● Work instruction: Find how many lines of the entries contain the word "matmul", then report that figure alone.

● Given records:
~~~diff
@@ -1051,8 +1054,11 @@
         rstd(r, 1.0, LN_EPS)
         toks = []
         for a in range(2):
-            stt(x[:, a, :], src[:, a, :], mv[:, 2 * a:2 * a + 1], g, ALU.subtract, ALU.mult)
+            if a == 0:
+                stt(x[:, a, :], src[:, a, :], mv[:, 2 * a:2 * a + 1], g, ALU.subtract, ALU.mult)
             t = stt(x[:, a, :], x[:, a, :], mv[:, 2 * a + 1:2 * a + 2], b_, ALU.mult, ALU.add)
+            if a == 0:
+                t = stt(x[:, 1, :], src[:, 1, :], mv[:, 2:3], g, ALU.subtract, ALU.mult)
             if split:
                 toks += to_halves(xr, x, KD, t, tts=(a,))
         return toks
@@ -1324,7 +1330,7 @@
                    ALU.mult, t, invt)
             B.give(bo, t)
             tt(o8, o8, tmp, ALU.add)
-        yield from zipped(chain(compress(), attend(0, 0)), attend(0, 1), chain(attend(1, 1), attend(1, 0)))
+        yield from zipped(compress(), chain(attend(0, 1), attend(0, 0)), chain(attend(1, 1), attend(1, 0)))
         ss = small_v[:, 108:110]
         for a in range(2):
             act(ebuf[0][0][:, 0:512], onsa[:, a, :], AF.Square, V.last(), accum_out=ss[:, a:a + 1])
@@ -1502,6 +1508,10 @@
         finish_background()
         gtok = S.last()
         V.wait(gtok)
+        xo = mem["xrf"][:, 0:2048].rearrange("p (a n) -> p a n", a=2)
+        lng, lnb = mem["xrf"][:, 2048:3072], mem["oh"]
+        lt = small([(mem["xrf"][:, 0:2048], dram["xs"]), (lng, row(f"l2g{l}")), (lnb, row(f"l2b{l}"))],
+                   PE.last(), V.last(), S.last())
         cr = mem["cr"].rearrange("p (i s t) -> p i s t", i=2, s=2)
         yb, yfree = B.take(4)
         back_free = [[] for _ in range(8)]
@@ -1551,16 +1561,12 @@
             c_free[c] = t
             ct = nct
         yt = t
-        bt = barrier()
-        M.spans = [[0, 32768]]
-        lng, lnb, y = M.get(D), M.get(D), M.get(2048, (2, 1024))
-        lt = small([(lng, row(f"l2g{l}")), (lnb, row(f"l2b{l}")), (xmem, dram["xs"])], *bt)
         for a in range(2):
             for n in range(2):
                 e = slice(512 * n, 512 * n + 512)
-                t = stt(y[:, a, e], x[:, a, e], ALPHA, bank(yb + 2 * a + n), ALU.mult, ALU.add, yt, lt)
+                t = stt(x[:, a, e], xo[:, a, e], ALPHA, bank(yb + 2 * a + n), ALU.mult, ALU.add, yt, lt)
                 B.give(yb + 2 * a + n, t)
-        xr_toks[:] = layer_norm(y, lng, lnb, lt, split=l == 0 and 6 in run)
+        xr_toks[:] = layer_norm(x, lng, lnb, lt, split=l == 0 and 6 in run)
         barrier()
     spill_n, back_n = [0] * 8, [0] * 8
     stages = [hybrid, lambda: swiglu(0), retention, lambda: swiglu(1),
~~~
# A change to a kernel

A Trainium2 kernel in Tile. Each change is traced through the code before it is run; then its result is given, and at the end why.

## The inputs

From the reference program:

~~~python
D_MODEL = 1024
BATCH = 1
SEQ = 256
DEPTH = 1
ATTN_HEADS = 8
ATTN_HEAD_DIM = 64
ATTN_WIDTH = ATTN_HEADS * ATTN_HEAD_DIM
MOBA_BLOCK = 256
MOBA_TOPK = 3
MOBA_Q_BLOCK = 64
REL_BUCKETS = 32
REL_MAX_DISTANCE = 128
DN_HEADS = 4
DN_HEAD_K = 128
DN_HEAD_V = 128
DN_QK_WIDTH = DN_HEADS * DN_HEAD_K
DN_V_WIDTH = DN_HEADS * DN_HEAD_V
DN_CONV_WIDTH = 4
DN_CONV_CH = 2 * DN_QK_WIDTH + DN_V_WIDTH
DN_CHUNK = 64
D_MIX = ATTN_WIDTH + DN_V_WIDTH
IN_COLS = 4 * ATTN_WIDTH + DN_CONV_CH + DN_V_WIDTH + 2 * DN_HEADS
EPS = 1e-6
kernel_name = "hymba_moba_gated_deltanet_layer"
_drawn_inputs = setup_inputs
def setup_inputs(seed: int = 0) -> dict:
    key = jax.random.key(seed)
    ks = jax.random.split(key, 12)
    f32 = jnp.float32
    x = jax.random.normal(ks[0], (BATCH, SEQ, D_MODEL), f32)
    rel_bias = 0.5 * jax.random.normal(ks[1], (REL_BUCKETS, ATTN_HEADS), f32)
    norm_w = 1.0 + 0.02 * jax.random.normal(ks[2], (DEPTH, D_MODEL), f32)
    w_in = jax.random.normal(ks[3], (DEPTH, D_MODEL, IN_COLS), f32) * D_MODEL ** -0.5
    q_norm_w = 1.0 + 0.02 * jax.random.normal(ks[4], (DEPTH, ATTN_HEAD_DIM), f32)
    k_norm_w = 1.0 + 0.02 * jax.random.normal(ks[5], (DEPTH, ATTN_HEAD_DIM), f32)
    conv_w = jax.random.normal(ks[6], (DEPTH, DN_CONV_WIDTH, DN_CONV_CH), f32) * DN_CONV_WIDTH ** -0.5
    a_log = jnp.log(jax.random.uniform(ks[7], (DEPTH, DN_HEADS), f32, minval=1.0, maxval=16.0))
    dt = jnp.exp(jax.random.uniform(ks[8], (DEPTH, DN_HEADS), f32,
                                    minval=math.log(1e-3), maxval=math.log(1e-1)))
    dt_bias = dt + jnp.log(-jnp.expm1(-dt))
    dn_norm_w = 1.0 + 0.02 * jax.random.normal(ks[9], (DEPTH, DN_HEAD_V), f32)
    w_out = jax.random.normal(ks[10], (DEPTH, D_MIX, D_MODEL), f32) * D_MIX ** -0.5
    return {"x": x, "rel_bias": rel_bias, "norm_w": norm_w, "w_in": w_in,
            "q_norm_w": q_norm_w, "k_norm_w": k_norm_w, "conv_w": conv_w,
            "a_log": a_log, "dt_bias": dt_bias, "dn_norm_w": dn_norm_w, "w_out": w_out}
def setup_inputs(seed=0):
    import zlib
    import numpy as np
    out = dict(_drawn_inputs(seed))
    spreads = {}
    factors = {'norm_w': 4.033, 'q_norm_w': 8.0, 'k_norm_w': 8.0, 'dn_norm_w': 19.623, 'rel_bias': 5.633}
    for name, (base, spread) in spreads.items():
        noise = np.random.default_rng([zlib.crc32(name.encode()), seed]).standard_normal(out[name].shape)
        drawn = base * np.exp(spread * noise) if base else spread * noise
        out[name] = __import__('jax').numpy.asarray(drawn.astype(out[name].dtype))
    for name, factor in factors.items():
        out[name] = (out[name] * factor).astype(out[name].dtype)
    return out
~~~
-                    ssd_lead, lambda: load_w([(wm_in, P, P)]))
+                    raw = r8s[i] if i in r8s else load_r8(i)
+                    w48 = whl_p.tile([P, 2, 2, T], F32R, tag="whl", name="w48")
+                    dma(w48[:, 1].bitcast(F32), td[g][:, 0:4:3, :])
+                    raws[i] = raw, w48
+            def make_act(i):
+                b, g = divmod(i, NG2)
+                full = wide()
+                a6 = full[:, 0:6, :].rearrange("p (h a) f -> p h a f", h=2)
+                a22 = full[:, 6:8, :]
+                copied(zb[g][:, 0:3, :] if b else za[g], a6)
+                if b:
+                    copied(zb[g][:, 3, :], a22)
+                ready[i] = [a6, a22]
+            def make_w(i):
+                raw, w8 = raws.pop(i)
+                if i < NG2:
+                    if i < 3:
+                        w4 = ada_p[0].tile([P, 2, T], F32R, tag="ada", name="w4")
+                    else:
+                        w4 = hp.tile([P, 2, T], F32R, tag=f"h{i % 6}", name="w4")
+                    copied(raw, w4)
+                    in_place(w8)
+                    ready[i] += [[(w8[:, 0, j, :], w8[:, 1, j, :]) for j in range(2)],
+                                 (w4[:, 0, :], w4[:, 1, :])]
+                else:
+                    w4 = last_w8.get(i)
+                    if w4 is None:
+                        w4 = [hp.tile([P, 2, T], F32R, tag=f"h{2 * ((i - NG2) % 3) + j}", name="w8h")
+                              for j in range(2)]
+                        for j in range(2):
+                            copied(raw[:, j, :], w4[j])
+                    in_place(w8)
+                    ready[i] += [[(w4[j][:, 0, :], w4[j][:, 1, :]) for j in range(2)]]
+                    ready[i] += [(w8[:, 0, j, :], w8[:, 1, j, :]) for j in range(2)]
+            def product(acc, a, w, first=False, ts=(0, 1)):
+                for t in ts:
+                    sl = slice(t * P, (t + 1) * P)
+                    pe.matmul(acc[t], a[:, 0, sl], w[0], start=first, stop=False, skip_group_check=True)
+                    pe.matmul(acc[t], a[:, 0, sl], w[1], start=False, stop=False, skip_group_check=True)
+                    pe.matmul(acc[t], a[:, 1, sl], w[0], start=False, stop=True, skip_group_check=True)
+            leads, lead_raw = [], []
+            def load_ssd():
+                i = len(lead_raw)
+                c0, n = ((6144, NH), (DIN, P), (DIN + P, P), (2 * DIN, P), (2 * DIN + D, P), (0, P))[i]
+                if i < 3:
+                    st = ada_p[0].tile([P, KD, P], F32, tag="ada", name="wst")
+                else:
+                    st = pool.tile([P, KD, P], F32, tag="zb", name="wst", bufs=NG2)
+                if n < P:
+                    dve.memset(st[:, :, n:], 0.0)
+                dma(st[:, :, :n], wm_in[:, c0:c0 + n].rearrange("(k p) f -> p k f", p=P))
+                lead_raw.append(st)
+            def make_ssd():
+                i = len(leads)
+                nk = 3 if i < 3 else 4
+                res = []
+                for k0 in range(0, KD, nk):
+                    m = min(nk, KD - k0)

● Completed task: 3